With the line containing "The trace in" as the starting point, output every line of the data below through its final line, character for character.

### Source data
----------

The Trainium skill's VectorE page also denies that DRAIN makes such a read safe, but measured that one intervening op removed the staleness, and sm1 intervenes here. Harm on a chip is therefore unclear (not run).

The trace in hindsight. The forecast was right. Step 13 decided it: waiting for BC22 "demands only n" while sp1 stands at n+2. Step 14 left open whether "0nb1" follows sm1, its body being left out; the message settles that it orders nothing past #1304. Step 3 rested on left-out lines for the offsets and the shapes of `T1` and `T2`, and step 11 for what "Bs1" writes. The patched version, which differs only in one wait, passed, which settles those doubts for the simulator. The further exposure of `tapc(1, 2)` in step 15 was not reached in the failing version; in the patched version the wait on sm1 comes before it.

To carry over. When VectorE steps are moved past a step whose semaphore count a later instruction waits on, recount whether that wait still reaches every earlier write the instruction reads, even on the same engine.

----------

### Output for this task
The trace in hindsight. The forecast was right. Step 13 decided it: waiting for BC22 "demands only n" while sp1 stands at n+2. Step 14 left open whether "0nb1" follows sm1, its body being left out; the message settles that it orders nothing past #1304. Step 3 rested on left-out lines for the offsets and the shapes of `T1` and `T2`, and step 11 for what "Bs1" writes. The patched version, which differs only in one wait, passed, which settles those doubts for the simulator. The further exposure of `tapc(1, 2)` in step 15 was not reached in the failing version; in the patched version the wait on sm1 comes before it.

To carry over. When VectorE steps are moved past a step whose semaphore count a later instruction waits on, recount whether that wait still reaches every earlier write the instruction reads, even on the same engine.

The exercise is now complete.